What to work on: Read through the records below and copy each line that uses the word "lines".
::: Material to process
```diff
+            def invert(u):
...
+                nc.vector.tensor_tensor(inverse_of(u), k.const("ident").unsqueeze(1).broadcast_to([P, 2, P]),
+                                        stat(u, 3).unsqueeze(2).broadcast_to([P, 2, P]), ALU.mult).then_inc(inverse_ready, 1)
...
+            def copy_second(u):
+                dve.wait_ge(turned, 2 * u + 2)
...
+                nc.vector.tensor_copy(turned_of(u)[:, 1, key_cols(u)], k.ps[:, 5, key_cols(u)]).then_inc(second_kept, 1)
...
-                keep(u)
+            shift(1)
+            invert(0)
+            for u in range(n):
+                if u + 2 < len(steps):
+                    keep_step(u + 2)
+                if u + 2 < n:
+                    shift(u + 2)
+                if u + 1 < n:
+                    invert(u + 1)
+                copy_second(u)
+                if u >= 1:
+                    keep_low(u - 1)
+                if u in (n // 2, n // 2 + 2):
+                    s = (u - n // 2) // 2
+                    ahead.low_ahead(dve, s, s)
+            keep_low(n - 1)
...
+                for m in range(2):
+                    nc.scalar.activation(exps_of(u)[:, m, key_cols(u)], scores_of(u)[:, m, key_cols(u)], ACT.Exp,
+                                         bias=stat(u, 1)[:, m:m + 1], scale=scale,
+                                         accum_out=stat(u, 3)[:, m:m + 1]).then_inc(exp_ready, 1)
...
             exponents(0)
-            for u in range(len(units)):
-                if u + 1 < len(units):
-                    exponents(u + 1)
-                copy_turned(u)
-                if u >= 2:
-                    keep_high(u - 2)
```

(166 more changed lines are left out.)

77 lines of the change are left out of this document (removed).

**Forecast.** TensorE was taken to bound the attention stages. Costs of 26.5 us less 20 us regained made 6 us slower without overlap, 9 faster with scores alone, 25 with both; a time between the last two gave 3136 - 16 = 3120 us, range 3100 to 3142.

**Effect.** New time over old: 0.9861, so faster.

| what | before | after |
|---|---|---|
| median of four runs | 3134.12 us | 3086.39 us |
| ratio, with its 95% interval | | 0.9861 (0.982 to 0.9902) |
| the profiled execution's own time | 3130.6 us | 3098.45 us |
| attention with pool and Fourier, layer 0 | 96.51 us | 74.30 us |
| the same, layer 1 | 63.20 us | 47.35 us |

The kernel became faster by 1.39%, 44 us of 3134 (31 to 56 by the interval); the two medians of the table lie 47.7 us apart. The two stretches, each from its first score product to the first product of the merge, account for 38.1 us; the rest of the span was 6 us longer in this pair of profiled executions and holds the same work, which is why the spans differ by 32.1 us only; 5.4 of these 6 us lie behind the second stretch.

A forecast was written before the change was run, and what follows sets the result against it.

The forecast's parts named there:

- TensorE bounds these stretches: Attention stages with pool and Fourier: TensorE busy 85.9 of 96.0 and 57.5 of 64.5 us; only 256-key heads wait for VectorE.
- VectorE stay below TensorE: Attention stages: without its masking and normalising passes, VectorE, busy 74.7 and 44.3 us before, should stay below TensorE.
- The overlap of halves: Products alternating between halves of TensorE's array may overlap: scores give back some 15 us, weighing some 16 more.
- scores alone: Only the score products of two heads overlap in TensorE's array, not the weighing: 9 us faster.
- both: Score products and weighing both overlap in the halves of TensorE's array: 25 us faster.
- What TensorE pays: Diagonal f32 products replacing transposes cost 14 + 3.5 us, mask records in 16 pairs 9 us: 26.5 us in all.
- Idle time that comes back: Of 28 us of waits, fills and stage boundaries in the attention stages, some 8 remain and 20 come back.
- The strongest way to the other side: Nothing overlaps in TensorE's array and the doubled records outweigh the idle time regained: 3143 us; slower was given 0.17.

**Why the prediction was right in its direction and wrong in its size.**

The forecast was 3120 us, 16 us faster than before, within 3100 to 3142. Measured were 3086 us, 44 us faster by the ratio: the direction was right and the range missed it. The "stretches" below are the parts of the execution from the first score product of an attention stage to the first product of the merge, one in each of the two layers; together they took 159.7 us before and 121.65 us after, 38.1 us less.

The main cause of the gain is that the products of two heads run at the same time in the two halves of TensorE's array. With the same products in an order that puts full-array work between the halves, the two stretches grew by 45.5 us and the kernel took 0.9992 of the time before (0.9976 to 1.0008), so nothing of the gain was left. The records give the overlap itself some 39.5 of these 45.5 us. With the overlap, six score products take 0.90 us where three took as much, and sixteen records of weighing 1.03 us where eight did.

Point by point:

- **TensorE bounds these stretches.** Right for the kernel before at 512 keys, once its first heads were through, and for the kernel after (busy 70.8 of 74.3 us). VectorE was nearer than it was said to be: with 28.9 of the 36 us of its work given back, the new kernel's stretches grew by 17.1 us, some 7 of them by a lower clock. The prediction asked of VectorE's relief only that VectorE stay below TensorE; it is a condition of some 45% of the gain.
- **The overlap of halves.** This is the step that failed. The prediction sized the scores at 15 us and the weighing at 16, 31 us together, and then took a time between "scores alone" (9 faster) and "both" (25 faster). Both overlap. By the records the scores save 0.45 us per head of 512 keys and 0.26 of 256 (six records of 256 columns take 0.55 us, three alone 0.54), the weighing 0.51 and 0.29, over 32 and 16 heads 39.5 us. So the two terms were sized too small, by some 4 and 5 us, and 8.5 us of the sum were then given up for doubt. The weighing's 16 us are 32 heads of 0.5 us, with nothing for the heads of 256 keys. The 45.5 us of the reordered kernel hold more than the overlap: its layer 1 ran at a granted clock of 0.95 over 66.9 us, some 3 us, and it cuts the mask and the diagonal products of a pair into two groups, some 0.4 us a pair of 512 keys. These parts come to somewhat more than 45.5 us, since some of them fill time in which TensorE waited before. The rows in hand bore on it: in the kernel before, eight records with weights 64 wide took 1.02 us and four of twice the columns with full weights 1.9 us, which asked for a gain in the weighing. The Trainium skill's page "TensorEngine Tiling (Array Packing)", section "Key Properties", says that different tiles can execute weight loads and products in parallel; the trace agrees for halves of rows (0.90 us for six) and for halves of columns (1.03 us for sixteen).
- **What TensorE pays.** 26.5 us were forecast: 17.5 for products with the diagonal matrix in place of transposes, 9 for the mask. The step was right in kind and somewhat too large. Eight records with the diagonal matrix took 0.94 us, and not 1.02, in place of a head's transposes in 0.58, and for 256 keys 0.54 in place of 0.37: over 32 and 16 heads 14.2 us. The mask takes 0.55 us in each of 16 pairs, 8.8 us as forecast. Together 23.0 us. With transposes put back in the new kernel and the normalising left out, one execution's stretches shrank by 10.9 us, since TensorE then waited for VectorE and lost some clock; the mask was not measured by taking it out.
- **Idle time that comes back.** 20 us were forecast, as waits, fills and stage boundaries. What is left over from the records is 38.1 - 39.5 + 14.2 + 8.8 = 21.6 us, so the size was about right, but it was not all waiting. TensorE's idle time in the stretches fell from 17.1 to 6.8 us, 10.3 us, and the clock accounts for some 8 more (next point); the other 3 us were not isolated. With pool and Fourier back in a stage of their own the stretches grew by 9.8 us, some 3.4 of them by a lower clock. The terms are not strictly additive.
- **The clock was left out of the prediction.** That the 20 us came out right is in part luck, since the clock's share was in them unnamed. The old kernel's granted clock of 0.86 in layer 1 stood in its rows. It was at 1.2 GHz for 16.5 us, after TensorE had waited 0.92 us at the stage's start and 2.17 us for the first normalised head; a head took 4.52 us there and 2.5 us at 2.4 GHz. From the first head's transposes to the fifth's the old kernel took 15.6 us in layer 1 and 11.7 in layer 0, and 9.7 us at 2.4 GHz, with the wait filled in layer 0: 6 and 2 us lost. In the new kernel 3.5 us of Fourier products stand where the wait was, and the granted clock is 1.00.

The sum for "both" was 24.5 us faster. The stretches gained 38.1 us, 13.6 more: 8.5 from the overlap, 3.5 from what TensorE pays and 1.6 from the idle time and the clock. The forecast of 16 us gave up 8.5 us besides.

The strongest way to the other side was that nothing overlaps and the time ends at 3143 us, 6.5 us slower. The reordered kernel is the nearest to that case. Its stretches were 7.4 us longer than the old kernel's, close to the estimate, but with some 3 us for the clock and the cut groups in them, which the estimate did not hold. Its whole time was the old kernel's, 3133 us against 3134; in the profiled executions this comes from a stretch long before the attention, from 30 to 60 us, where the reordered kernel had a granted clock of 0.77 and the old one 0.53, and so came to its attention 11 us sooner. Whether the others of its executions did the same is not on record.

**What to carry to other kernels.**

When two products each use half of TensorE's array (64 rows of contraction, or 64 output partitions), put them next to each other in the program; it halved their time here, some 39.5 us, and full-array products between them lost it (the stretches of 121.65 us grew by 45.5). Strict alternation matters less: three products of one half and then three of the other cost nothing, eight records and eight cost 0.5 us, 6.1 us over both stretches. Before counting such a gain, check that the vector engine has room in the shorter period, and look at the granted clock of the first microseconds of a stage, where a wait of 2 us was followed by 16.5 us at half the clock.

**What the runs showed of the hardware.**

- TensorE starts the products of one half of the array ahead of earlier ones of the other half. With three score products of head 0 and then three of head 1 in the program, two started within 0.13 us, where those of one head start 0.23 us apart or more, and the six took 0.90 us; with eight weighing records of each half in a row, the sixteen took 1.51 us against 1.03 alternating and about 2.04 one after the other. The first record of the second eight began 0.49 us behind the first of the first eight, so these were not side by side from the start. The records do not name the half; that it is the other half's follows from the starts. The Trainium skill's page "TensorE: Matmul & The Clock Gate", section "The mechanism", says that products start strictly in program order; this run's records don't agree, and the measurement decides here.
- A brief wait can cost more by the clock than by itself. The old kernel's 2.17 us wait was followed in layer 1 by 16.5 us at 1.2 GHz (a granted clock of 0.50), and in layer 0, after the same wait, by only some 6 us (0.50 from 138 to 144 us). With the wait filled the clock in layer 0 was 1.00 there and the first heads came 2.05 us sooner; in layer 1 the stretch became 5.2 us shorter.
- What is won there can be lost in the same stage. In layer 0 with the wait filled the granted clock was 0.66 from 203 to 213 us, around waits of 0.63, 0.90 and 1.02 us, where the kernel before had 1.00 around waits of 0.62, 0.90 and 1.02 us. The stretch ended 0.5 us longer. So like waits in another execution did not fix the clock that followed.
::::::
Your solution:
(166 more changed lines are left out.)
77 lines of the change are left out of this document (removed).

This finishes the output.